- **Data records**

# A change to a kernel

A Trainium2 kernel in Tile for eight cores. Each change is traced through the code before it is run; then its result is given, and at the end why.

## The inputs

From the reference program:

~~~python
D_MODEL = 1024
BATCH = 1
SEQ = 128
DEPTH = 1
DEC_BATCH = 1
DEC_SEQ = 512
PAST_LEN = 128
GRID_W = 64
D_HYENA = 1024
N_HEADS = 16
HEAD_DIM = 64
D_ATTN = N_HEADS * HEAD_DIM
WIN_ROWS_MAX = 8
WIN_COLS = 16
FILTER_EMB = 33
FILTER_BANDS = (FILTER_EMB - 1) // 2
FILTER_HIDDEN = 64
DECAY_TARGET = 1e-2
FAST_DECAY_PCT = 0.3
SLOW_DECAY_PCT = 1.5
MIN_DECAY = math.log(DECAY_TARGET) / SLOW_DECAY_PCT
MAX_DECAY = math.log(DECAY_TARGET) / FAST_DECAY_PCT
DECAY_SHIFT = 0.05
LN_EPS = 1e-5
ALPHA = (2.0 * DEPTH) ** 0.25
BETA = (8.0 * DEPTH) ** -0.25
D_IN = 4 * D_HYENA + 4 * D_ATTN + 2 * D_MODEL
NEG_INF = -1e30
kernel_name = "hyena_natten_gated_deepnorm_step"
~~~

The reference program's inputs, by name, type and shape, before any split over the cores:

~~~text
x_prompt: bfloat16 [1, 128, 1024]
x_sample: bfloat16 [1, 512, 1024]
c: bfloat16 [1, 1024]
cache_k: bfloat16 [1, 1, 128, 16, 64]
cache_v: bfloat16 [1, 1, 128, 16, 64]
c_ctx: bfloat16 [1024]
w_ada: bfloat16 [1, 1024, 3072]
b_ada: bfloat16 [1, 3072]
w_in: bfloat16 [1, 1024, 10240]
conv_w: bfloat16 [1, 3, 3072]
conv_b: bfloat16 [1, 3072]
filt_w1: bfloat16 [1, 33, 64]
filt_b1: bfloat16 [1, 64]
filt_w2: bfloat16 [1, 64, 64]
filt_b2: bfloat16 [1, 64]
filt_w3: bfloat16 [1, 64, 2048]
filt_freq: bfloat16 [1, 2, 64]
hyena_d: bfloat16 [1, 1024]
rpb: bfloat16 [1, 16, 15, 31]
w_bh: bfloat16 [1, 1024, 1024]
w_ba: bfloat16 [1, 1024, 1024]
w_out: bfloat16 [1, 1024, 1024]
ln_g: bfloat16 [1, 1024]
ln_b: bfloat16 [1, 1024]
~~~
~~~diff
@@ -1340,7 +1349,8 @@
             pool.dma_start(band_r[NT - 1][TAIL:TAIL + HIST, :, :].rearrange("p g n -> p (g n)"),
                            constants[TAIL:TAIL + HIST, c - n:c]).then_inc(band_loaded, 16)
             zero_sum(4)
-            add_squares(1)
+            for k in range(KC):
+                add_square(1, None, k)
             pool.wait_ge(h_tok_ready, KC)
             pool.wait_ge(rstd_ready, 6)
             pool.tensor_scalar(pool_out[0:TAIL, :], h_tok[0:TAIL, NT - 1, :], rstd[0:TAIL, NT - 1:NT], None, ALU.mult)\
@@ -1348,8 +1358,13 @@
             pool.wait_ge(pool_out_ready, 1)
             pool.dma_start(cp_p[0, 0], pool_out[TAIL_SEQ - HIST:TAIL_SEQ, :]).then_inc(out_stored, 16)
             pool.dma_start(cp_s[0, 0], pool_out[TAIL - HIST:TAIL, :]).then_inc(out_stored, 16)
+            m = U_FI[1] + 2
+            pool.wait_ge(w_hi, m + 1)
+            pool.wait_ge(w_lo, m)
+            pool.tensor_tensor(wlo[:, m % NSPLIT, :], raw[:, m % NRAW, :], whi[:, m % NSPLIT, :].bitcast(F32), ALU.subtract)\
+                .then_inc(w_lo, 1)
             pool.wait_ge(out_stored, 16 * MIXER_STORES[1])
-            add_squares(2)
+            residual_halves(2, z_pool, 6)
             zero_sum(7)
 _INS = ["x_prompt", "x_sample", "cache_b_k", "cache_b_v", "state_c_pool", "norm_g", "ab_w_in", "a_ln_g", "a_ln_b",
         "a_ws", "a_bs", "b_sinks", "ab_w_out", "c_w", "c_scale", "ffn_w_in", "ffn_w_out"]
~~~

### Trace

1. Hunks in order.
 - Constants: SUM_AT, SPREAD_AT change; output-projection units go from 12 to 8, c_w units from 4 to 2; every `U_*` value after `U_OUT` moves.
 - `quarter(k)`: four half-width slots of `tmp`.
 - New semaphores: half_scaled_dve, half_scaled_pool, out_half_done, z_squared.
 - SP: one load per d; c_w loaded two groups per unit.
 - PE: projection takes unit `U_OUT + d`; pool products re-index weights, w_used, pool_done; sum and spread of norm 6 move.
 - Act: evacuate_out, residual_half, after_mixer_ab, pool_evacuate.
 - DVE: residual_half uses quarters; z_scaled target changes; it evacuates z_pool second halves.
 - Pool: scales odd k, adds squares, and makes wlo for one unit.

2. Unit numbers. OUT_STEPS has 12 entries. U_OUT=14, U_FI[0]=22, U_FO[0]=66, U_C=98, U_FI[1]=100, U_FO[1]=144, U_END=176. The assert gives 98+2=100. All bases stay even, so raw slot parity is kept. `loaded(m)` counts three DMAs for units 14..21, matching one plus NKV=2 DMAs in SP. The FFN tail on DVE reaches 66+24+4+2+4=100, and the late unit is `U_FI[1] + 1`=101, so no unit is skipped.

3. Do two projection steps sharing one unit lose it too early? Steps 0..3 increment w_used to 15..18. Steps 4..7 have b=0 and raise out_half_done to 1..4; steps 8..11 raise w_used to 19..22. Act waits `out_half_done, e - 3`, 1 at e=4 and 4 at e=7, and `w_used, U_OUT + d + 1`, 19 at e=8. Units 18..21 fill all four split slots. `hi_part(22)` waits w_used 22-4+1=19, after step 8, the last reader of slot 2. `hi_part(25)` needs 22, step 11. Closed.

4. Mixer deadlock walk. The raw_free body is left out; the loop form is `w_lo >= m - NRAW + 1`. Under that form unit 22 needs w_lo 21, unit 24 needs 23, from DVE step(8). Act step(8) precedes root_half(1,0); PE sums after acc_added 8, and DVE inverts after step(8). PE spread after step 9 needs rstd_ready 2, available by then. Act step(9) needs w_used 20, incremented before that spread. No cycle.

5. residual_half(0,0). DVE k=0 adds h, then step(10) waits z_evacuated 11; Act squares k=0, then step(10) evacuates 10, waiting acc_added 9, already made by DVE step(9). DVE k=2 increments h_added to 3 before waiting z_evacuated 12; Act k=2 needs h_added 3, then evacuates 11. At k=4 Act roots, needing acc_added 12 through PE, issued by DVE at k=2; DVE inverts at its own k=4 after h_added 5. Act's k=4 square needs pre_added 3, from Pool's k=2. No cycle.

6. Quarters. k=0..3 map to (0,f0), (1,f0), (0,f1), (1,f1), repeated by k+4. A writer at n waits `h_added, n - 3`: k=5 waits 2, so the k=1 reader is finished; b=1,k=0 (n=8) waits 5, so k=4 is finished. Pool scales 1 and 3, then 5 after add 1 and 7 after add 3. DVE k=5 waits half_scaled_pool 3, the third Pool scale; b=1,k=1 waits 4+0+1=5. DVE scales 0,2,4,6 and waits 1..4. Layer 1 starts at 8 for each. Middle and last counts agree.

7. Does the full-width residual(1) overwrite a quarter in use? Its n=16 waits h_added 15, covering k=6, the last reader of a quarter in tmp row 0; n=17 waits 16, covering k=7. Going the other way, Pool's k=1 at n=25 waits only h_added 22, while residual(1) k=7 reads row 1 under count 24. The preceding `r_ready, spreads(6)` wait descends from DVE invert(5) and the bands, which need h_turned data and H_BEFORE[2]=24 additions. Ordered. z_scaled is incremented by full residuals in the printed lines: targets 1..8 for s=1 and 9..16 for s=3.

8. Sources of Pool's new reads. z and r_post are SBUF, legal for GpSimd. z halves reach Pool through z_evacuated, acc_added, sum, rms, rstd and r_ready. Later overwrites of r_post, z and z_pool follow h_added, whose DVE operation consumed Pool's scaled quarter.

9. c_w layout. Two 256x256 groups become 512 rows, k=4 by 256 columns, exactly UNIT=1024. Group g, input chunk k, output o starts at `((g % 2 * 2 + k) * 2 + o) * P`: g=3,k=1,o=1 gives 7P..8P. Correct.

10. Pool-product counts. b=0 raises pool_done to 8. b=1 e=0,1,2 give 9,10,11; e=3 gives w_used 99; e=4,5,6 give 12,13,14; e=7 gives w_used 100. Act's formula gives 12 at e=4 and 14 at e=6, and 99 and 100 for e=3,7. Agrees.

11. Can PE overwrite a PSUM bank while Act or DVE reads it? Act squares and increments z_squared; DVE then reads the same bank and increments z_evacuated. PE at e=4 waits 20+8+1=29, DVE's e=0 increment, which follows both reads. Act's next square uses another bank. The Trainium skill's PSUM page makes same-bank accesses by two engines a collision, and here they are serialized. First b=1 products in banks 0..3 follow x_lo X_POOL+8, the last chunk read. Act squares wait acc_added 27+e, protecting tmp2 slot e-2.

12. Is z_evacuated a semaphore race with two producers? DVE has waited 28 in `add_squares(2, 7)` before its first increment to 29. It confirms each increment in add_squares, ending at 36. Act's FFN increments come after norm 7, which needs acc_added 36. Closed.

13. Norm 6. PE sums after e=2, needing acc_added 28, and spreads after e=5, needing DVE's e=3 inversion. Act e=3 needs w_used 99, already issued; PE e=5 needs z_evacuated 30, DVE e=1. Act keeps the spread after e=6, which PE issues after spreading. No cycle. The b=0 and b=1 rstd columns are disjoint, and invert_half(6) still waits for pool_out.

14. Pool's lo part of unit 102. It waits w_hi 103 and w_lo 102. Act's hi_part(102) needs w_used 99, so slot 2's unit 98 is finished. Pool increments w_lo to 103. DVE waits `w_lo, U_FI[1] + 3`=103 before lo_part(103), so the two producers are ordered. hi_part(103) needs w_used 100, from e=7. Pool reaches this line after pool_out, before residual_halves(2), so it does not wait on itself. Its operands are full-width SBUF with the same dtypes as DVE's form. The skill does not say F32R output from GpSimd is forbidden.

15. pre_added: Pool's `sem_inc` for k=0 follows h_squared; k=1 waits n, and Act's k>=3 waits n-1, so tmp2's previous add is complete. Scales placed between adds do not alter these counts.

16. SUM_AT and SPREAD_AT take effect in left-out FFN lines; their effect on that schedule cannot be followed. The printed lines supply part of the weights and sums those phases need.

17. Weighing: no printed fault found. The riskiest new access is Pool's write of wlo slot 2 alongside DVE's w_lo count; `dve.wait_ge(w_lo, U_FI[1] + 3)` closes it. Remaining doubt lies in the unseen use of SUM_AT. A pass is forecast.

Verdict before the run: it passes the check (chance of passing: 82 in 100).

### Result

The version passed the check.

- **What you have to do**
If a line contains the word "projection", it counts; please state how many such lines the records above have, and nothing more.

- **Answer**
3